▶ Action item
Using the data below, return the stretch from the line that contains "return o.transpose(1, 0, 3, 2, 4).reshape(B, T, H, 2" through the line that contains "mask = jnp.tril(jnp.ones((C, C), dtype=bool))", both included, exactly as it stands and nothing beyond it.

# # # # # # #

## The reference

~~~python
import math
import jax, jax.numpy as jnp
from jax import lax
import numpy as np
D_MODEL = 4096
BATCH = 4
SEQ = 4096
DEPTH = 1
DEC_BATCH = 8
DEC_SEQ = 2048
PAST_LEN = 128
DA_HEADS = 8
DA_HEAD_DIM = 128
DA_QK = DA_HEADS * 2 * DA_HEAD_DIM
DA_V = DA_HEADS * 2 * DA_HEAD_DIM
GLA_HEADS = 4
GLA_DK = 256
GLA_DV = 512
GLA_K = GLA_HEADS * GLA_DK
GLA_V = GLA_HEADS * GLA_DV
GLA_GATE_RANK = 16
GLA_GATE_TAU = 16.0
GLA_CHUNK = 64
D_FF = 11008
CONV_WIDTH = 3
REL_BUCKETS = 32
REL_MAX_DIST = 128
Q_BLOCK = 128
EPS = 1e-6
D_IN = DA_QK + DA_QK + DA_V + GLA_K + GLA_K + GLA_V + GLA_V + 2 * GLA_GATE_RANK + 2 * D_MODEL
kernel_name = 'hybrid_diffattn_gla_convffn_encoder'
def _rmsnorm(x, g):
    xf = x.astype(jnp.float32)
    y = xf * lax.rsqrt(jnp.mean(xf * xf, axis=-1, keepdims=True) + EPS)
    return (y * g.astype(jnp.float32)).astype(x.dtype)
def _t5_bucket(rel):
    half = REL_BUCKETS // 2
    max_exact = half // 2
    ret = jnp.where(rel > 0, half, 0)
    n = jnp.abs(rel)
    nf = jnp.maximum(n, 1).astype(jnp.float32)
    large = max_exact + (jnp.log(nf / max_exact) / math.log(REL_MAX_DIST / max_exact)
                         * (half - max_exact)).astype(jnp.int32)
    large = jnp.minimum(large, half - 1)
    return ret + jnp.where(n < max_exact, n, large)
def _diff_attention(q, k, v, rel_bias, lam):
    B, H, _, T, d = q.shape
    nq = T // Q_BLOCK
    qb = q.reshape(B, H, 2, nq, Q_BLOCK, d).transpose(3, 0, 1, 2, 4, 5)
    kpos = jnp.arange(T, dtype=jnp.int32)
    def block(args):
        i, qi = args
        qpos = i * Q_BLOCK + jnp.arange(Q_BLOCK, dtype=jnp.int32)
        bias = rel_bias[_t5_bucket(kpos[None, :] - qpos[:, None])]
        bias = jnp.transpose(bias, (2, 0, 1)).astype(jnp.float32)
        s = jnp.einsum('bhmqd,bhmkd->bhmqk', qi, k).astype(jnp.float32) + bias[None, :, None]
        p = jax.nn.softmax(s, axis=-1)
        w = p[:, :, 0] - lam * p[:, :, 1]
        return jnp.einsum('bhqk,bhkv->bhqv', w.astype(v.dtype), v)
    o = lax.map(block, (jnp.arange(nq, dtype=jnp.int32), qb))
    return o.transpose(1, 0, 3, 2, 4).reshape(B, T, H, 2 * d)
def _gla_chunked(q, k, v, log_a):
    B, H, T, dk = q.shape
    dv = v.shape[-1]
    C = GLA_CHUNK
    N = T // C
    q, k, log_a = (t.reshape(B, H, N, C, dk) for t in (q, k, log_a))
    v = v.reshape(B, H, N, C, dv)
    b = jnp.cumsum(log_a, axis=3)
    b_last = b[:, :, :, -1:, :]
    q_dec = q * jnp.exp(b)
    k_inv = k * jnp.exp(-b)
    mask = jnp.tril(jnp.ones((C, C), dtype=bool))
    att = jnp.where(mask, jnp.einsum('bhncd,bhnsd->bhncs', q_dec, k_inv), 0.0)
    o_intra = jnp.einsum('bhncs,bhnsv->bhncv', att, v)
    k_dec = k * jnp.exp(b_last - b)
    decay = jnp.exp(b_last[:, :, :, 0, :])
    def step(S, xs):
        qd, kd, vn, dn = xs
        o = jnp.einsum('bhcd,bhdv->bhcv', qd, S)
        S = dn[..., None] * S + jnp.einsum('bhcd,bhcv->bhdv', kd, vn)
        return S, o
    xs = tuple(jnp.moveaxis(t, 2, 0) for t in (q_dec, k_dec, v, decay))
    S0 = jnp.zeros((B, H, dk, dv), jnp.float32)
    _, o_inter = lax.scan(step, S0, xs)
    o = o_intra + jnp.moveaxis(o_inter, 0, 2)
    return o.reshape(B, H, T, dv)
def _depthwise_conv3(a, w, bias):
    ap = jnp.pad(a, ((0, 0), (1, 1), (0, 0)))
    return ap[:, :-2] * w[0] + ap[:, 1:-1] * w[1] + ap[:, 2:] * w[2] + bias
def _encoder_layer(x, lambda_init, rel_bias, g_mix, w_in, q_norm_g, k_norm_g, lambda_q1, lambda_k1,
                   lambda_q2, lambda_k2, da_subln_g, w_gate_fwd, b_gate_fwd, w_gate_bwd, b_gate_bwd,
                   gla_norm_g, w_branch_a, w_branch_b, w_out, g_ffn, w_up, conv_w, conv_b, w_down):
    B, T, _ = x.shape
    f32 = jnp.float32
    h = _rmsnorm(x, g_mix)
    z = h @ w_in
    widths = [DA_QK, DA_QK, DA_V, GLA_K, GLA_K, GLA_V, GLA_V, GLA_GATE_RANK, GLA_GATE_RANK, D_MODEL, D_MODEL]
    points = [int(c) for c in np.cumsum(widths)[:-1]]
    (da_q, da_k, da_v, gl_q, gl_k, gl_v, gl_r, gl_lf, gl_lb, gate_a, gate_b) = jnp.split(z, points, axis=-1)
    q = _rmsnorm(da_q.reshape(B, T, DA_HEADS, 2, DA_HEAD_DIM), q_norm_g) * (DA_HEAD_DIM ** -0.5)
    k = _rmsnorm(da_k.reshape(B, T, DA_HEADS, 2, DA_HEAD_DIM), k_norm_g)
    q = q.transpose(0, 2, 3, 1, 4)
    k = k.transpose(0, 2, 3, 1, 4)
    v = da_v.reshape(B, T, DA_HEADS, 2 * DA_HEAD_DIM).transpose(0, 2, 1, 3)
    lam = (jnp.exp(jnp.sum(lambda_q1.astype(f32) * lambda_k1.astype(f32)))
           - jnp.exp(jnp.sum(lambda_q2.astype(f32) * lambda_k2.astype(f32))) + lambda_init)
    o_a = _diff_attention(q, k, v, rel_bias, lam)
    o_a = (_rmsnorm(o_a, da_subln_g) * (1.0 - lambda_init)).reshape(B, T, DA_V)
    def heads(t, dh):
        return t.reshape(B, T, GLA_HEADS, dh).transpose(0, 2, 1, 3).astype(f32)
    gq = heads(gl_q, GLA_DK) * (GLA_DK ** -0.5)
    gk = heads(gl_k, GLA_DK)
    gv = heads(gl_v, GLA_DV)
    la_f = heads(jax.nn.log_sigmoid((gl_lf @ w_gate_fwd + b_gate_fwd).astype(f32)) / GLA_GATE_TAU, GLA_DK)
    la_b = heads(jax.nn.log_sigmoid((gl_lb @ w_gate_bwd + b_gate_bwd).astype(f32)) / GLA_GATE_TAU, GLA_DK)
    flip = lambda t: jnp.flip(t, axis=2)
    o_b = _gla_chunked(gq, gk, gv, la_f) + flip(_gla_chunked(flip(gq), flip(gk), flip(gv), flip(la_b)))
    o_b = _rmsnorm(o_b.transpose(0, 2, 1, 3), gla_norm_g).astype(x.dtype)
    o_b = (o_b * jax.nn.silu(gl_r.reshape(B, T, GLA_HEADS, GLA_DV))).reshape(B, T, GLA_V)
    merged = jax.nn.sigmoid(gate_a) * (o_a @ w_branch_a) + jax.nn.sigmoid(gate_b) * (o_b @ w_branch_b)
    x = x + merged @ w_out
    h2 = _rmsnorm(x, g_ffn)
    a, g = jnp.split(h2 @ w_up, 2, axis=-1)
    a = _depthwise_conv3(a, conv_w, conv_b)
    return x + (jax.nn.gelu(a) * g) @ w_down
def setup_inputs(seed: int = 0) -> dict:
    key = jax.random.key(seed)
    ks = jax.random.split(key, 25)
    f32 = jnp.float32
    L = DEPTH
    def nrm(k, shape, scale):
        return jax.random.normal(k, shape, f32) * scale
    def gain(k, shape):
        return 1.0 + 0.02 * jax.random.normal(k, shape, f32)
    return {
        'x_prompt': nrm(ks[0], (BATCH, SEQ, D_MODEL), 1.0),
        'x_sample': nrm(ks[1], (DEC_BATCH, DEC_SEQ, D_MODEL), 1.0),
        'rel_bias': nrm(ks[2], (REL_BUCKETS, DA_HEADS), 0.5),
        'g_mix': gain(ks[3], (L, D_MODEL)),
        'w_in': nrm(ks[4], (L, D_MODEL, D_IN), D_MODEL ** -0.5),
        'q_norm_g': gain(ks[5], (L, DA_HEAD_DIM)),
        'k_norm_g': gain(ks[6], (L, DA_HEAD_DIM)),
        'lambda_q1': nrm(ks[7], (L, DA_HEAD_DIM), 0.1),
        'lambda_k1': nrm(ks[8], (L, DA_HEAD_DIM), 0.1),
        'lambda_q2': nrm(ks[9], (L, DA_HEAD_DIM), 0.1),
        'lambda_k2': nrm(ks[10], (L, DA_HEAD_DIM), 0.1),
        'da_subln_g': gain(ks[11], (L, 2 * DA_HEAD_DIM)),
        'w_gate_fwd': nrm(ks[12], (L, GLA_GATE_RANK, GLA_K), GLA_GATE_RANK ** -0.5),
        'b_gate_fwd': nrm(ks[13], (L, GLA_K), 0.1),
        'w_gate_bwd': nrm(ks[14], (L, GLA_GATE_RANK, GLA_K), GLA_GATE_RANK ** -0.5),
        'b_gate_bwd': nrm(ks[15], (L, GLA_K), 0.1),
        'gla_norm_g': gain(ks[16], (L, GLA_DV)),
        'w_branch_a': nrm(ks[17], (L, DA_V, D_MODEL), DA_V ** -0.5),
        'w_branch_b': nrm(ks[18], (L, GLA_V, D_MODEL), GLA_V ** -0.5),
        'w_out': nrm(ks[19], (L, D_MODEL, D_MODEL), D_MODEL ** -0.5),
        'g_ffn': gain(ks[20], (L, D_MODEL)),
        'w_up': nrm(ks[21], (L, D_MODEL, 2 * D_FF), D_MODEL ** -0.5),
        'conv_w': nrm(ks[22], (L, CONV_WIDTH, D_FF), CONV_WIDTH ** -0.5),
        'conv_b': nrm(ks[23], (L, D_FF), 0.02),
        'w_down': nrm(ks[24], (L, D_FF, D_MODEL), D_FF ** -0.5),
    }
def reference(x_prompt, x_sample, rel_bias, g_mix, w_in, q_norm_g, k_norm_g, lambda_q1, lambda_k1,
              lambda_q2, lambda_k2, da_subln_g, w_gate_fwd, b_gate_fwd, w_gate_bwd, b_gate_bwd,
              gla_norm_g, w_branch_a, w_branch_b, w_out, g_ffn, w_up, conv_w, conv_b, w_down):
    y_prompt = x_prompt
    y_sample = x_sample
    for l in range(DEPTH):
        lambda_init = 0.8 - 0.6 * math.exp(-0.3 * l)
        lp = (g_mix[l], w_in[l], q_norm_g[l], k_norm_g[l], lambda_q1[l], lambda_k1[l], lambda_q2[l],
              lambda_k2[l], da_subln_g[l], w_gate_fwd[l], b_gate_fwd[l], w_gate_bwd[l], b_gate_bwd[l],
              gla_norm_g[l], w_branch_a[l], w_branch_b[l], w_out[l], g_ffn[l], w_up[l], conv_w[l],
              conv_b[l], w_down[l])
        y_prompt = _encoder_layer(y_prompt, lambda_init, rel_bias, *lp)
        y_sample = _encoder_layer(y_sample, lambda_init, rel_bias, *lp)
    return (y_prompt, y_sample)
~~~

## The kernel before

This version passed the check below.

# # # # # # #

▶ Exercise solution
    return o.transpose(1, 0, 3, 2, 4).reshape(B, T, H, 2 * d)
def _gla_chunked(q, k, v, log_a):
    B, H, T, dk = q.shape
    dv = v.shape[-1]
    C = GLA_CHUNK
    N = T // C
    q, k, log_a = (t.reshape(B, H, N, C, dk) for t in (q, k, log_a))
    v = v.reshape(B, H, N, C, dv)
    b = jnp.cumsum(log_a, axis=3)
    b_last = b[:, :, :, -1:, :]
    q_dec = q * jnp.exp(b)
    k_inv = k * jnp.exp(-b)
    mask = jnp.tril(jnp.ones((C, C), dtype=bool))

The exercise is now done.